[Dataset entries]
============

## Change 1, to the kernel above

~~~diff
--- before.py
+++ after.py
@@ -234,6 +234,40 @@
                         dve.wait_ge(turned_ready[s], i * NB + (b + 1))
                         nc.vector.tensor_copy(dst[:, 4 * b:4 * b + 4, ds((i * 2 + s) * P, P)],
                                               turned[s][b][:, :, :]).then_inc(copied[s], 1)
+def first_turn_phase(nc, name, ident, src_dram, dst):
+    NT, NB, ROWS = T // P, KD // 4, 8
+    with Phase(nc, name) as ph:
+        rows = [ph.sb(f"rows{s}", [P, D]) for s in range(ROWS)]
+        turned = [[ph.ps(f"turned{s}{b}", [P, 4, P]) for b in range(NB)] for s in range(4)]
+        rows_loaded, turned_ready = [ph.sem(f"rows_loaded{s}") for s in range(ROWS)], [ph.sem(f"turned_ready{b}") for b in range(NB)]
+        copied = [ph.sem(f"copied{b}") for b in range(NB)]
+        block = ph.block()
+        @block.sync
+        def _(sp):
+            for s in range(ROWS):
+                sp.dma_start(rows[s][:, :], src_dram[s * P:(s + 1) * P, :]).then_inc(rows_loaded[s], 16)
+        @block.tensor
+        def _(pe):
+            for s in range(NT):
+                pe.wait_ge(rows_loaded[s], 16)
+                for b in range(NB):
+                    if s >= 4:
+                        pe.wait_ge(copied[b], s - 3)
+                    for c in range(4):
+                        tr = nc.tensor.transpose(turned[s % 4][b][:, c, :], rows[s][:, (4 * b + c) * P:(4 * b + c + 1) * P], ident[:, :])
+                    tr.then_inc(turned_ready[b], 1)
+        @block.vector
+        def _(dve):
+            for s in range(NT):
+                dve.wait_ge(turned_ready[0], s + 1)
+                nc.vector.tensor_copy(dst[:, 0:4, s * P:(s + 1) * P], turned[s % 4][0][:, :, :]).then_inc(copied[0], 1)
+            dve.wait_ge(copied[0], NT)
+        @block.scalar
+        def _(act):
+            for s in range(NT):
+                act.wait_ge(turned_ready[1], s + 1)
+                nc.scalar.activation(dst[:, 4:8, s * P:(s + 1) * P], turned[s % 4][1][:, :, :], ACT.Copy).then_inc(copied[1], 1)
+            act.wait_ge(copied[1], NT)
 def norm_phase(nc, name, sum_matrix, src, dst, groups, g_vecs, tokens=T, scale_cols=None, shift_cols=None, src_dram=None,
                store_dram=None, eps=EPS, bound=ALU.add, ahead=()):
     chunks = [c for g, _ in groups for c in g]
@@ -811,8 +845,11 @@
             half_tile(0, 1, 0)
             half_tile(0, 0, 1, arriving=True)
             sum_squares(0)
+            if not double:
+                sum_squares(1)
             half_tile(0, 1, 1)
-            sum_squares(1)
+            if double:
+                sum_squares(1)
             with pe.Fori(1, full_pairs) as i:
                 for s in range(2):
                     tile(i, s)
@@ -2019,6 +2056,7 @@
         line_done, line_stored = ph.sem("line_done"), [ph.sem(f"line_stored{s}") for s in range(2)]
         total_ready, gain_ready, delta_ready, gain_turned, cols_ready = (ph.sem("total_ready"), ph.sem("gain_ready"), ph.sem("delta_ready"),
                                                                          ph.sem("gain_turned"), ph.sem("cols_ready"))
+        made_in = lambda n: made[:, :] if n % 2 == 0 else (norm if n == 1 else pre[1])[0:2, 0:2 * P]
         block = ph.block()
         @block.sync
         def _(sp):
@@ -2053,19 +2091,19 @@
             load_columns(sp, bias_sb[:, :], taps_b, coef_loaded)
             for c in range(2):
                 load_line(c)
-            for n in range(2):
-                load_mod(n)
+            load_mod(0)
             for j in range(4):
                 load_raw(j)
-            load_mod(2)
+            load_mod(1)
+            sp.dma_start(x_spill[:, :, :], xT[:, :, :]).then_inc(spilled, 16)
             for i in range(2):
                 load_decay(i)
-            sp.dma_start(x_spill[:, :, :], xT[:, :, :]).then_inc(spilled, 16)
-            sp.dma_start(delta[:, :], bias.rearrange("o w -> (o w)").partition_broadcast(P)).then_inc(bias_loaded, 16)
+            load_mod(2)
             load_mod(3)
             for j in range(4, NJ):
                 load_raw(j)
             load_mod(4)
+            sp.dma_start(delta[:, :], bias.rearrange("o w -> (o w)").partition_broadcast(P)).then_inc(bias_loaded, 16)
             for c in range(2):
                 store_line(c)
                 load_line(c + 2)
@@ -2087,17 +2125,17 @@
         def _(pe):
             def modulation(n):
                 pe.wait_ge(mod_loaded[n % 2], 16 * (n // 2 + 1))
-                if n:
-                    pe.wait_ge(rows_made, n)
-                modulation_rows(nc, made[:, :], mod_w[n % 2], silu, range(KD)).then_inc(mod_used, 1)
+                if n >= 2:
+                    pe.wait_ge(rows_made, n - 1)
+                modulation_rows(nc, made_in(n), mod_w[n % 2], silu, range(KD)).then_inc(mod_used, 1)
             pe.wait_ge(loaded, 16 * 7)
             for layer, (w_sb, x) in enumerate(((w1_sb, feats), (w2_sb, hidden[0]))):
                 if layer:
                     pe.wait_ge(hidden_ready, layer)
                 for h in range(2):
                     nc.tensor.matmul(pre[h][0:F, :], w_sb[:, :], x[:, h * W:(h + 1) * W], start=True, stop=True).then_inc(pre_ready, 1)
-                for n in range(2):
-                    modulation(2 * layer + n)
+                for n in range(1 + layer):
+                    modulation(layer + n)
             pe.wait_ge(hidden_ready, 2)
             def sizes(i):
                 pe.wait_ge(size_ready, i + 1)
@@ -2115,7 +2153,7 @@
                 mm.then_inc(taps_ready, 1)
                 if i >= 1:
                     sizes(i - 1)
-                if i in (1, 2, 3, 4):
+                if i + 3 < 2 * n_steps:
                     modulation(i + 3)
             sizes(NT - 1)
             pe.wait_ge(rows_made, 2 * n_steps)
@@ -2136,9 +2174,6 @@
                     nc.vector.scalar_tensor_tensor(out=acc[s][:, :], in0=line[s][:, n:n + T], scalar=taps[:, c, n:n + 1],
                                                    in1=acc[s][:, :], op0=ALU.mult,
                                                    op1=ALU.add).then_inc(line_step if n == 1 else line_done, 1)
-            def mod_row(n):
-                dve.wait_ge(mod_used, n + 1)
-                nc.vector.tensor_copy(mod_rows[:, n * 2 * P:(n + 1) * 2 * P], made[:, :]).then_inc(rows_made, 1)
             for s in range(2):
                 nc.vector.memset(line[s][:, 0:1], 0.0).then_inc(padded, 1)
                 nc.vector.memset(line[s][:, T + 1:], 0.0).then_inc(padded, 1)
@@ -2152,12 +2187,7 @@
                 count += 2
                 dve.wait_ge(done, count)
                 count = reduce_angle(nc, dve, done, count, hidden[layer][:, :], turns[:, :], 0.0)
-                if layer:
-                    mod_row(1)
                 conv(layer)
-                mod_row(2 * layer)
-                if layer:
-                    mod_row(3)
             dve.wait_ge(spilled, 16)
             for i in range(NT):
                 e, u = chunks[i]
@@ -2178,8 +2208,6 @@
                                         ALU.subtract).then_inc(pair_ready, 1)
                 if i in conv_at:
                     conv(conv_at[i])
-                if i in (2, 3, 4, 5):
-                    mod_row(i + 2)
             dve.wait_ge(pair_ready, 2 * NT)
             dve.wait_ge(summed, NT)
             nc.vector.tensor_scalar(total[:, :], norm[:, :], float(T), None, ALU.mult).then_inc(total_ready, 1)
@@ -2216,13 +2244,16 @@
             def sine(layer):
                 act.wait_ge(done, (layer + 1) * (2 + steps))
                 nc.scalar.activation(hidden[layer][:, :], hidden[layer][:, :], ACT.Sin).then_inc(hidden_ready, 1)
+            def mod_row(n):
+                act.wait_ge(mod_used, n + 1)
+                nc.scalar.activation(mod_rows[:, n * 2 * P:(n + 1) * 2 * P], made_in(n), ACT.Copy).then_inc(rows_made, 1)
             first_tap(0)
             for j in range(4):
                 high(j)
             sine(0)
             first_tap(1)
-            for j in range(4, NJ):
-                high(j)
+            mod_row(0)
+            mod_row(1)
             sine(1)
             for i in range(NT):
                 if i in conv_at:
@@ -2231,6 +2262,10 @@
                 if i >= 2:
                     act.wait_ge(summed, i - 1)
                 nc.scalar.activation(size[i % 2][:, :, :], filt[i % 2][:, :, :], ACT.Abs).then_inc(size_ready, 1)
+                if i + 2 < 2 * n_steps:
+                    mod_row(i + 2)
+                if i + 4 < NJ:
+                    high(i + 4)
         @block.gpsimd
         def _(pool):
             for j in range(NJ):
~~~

============

▶ What to produce
Above this instruction are the records; retype exactly the lines from the one containing "-2178,8 +2208,6 @@" up to and including the one containing "None, ALU.mult).then_inc(total_ready, 1)".

▶ Answer to this task
@@ -2178,8 +2208,6 @@
                                         ALU.subtract).then_inc(pair_ready, 1)
                 if i in conv_at:
                     conv(conv_at[i])
-                if i in (2, 3, 4, 5):
-                    mod_row(i + 2)
             dve.wait_ge(pair_ready, 2 * NT)
             dve.wait_ge(summed, NT)
             nc.vector.tensor_scalar(total[:, :], norm[:, :], float(T), None, ALU.mult).then_inc(total_ready, 1)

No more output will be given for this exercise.